The reply to the records below should contain exactly the lines from the line with "# A change to a kernel" through the line with "FOX_WIDTH = N_HEADS_FOX * HEAD_DIM", and nothing besides.
BEGIN
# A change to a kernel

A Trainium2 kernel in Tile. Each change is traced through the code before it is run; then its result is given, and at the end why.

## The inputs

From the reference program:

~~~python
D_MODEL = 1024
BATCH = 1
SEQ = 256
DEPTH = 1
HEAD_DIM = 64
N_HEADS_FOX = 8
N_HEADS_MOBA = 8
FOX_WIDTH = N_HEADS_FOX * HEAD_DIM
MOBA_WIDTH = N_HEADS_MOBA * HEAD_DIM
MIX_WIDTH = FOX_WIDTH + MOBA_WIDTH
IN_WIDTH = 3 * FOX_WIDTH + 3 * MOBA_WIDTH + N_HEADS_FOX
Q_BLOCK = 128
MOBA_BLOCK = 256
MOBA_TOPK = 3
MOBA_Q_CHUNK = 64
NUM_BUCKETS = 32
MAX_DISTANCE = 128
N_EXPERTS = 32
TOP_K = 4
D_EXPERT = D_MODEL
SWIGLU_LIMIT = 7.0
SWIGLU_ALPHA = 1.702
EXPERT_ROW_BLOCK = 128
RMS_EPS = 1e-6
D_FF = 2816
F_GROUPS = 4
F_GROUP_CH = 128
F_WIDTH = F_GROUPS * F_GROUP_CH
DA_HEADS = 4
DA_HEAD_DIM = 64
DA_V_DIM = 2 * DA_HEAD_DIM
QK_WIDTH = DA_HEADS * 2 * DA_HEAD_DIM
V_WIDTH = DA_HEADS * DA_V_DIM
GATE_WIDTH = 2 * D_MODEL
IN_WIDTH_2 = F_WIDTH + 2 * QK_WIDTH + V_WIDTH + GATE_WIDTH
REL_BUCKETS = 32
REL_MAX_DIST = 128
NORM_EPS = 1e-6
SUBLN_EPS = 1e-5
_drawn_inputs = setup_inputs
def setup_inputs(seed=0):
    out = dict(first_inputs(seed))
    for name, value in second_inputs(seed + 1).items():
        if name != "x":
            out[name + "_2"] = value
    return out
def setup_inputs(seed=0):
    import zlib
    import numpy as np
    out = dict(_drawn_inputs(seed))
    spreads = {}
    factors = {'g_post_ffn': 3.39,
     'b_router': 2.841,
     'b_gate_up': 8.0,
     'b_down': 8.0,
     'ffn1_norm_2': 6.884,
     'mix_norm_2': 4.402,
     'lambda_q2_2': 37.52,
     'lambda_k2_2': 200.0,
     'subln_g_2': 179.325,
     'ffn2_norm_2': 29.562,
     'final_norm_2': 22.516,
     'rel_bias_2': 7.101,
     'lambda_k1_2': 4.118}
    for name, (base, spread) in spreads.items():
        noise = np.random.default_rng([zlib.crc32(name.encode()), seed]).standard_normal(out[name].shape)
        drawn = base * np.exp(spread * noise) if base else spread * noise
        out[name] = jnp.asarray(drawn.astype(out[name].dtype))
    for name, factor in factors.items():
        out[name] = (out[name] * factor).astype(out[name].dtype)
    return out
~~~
END
BEGIN
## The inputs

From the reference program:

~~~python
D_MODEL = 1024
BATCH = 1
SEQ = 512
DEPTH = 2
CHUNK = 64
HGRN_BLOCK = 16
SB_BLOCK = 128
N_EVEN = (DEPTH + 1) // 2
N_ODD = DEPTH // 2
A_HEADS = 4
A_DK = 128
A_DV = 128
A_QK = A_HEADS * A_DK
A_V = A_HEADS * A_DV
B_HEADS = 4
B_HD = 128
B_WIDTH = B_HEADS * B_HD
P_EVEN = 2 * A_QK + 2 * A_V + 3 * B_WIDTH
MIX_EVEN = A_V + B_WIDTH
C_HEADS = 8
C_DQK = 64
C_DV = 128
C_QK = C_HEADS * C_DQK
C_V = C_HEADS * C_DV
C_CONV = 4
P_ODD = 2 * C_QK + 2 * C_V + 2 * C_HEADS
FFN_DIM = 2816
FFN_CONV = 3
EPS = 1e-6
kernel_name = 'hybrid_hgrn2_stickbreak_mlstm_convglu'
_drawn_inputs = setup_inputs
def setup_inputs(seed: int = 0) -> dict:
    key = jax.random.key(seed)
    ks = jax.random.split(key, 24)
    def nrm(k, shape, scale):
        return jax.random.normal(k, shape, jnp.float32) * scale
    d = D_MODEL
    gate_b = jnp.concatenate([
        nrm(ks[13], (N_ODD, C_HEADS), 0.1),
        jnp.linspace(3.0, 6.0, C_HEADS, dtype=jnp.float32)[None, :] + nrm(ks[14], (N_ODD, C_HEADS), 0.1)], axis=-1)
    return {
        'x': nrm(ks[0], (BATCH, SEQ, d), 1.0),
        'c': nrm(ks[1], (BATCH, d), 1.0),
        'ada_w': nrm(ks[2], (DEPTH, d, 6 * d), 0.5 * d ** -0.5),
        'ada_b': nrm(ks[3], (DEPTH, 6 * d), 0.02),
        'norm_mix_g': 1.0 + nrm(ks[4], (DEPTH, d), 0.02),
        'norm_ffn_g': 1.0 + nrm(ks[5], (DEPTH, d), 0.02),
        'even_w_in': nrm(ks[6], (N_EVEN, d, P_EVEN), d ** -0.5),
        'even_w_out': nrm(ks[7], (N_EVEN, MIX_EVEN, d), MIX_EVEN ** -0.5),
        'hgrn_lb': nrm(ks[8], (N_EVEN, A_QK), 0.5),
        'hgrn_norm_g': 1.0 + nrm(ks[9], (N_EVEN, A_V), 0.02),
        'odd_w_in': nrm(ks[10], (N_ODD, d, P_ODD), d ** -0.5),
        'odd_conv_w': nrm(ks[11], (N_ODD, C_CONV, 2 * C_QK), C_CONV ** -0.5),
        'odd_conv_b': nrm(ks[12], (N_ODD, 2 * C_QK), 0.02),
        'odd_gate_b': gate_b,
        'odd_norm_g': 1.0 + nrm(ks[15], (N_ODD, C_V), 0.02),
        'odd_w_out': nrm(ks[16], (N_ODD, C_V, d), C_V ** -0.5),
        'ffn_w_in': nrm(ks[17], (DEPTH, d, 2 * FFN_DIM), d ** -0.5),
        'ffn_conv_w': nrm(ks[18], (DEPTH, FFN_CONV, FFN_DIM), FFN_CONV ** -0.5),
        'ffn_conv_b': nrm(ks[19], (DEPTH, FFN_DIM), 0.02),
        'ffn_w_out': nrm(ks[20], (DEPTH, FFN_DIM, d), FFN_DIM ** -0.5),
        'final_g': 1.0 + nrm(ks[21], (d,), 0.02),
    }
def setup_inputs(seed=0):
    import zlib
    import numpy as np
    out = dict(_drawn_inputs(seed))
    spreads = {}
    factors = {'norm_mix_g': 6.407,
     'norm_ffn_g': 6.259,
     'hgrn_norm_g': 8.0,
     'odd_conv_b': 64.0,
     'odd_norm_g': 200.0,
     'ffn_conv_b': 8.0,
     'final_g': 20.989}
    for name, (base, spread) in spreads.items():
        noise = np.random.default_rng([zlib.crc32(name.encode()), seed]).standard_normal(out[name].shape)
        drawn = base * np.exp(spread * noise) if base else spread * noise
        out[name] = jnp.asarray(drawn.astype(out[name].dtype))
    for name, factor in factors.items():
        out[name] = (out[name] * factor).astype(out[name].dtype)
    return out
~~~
END
### Final answer
# A change to a kernel

A Trainium2 kernel in Tile. Each change is traced through the code before it is run; then its result is given, and at the end why.

## The inputs

From the reference program:

~~~python
D_MODEL = 1024
BATCH = 1
SEQ = 256
DEPTH = 1
HEAD_DIM = 64
N_HEADS_FOX = 8
N_HEADS_MOBA = 8
FOX_WIDTH = N_HEADS_FOX * HEAD_DIM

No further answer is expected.